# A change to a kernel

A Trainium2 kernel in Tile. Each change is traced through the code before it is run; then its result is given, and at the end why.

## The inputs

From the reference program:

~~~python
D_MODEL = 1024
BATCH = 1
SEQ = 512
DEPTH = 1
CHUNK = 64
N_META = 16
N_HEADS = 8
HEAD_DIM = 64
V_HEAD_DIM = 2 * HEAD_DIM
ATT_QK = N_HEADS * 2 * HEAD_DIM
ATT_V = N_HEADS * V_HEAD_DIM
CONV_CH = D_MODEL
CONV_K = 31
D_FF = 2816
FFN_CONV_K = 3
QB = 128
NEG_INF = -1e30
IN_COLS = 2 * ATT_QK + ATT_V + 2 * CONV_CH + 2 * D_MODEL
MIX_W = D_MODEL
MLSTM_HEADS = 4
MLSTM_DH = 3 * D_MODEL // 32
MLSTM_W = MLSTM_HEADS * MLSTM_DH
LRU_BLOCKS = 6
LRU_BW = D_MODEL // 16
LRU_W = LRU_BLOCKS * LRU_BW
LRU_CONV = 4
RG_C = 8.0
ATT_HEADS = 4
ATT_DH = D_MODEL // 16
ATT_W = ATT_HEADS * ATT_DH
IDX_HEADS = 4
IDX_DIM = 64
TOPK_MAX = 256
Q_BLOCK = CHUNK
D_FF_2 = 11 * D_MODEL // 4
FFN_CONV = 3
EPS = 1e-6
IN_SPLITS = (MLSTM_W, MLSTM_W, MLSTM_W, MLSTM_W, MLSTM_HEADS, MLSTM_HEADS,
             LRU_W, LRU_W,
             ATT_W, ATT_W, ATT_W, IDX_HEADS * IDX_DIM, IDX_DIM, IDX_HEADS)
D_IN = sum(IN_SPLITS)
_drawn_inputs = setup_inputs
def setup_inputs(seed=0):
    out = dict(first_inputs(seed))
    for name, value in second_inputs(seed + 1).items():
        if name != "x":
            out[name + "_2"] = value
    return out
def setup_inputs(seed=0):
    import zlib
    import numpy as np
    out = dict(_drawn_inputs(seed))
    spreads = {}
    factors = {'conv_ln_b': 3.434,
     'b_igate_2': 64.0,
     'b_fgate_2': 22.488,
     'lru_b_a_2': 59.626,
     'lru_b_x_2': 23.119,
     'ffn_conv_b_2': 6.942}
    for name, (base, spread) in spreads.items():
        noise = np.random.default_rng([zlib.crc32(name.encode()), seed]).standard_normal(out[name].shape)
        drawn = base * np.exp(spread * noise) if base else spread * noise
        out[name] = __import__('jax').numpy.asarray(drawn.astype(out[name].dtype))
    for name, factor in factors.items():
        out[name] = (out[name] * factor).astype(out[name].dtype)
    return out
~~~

+ + +

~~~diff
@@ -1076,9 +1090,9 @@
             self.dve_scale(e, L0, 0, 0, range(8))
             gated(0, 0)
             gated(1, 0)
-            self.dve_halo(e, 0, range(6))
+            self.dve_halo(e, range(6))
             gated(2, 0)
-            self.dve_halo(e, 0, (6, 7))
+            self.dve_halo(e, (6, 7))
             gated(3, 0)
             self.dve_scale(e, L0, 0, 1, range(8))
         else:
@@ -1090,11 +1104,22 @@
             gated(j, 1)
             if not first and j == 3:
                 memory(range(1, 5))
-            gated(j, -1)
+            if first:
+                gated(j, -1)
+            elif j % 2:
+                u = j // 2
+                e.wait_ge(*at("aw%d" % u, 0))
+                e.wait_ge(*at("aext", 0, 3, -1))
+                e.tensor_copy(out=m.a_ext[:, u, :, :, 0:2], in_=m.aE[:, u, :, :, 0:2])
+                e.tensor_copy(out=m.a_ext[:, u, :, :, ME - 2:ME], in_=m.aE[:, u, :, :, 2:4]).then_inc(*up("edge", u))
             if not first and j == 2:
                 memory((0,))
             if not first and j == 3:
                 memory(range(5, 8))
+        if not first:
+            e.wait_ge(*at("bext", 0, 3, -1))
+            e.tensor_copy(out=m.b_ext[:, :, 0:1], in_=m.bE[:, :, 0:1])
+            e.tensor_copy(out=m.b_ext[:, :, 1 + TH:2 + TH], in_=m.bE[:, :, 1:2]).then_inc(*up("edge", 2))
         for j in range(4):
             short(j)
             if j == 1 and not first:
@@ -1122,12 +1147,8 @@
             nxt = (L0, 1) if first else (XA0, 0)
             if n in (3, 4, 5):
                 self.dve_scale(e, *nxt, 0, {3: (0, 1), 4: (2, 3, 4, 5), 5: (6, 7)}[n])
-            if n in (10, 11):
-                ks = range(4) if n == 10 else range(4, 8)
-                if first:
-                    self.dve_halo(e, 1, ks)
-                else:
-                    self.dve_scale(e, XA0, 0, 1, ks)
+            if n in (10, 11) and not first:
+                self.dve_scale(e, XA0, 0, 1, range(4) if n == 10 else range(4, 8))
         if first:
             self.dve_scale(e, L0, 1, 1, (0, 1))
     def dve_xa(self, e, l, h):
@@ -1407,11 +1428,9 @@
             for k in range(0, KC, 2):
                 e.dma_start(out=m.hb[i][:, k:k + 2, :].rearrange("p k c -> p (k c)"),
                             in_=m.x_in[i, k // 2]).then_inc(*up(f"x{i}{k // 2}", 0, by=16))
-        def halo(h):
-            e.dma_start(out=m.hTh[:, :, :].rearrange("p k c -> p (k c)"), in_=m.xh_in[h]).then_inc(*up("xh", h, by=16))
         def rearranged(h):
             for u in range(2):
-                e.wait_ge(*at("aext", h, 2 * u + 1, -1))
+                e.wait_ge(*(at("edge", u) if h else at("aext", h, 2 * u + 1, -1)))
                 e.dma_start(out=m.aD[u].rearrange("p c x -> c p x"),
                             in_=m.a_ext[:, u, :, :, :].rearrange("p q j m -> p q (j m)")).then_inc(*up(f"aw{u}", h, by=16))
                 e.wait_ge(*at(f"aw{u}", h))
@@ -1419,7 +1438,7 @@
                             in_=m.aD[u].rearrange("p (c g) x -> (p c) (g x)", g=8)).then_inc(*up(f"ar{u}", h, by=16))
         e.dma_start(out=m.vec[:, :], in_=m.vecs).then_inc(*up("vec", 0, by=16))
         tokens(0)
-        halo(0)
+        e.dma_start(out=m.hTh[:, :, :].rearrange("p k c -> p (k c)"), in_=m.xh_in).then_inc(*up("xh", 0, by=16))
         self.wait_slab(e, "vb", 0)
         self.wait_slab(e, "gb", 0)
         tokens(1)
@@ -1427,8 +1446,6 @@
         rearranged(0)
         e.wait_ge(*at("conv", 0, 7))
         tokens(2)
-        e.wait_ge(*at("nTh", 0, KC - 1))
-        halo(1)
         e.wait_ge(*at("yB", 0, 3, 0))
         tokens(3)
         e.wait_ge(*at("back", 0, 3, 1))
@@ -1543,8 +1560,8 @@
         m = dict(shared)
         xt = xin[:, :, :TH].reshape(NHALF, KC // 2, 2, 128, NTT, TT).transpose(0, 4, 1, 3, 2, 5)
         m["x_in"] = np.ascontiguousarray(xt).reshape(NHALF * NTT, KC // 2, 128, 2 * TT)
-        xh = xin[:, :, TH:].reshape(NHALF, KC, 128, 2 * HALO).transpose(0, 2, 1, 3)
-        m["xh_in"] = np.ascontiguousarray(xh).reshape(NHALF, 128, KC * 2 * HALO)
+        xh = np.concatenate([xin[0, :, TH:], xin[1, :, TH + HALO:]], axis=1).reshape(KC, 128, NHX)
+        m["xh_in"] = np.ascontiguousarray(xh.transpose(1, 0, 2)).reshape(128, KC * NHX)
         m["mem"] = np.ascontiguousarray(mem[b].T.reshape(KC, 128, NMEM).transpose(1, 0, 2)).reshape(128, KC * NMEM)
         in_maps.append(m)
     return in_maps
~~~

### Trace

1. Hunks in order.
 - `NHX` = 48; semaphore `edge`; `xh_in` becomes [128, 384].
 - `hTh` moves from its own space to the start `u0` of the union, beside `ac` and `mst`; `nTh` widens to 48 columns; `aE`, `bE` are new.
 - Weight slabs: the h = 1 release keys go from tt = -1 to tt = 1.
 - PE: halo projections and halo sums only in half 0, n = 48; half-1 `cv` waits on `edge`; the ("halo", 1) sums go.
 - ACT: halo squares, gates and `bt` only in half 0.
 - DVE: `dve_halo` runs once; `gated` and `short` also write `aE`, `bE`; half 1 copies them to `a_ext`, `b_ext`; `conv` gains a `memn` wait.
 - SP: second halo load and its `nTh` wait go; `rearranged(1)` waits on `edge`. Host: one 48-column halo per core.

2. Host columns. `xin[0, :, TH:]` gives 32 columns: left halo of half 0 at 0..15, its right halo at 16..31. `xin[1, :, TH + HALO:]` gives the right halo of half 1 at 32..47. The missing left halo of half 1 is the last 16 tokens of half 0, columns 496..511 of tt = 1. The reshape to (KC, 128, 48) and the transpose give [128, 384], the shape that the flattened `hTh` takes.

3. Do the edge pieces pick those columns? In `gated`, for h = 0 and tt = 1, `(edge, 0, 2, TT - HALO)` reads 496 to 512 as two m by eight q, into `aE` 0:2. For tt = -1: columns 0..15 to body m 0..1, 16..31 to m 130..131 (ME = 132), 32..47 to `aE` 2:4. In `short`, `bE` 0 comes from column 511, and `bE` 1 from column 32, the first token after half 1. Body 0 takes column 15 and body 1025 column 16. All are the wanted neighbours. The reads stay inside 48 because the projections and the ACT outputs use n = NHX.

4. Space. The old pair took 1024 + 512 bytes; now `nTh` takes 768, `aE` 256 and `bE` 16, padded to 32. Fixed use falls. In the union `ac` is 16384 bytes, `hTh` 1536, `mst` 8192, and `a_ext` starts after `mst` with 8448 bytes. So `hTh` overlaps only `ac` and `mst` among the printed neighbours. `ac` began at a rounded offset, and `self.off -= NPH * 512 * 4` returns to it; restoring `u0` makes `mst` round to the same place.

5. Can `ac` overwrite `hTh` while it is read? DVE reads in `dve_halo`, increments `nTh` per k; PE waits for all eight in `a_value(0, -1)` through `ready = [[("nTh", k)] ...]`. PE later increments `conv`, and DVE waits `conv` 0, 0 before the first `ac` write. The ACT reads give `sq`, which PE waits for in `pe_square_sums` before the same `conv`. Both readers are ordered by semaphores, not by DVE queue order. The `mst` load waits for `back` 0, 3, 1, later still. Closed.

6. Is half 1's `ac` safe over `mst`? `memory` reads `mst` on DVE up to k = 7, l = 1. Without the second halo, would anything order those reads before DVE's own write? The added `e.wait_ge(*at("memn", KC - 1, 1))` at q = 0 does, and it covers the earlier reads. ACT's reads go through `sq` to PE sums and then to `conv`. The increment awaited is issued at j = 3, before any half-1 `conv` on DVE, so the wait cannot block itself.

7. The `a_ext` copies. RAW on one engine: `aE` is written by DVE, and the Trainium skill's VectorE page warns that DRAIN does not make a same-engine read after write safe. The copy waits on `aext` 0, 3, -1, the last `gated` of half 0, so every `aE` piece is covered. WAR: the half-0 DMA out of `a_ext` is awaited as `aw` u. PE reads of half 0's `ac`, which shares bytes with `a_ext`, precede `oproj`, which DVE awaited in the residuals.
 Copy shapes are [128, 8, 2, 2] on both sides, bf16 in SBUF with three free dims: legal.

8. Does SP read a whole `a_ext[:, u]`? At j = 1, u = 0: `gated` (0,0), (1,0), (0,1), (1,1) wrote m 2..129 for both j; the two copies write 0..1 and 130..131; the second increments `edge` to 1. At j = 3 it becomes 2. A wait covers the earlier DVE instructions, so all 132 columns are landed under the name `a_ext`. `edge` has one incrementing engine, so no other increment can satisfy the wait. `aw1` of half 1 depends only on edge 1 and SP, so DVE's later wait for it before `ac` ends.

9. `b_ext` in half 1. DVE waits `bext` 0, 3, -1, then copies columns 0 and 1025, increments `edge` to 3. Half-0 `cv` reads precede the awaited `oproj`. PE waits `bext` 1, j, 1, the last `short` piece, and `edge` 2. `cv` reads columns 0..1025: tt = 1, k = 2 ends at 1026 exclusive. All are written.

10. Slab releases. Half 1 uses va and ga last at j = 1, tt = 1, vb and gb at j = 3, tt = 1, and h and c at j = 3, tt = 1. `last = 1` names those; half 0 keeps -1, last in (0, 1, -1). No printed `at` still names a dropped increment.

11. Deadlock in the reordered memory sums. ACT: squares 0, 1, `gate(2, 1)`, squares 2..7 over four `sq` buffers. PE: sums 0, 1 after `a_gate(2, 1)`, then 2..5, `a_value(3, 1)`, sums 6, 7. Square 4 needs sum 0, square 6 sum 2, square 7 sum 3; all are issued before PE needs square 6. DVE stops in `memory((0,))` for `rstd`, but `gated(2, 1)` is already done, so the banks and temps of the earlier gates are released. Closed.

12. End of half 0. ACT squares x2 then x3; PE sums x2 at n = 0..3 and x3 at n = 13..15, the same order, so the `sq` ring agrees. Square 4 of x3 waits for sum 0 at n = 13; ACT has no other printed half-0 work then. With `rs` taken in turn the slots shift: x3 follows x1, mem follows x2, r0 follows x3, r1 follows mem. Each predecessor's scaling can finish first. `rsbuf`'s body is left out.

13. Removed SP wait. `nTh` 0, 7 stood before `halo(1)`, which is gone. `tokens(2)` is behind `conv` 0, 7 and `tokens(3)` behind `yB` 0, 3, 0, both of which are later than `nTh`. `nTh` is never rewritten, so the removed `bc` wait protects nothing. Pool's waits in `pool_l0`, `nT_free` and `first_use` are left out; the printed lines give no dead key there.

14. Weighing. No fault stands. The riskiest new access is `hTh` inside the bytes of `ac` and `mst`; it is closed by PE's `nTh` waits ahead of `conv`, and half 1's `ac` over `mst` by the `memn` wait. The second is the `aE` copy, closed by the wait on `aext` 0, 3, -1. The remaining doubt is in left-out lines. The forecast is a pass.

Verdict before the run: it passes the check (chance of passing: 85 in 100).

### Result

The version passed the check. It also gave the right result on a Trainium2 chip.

+ + +

TASK
How many lines in these entries hold the string "body"? Answer with the number alone.

OUTPUT OF THE TASK
2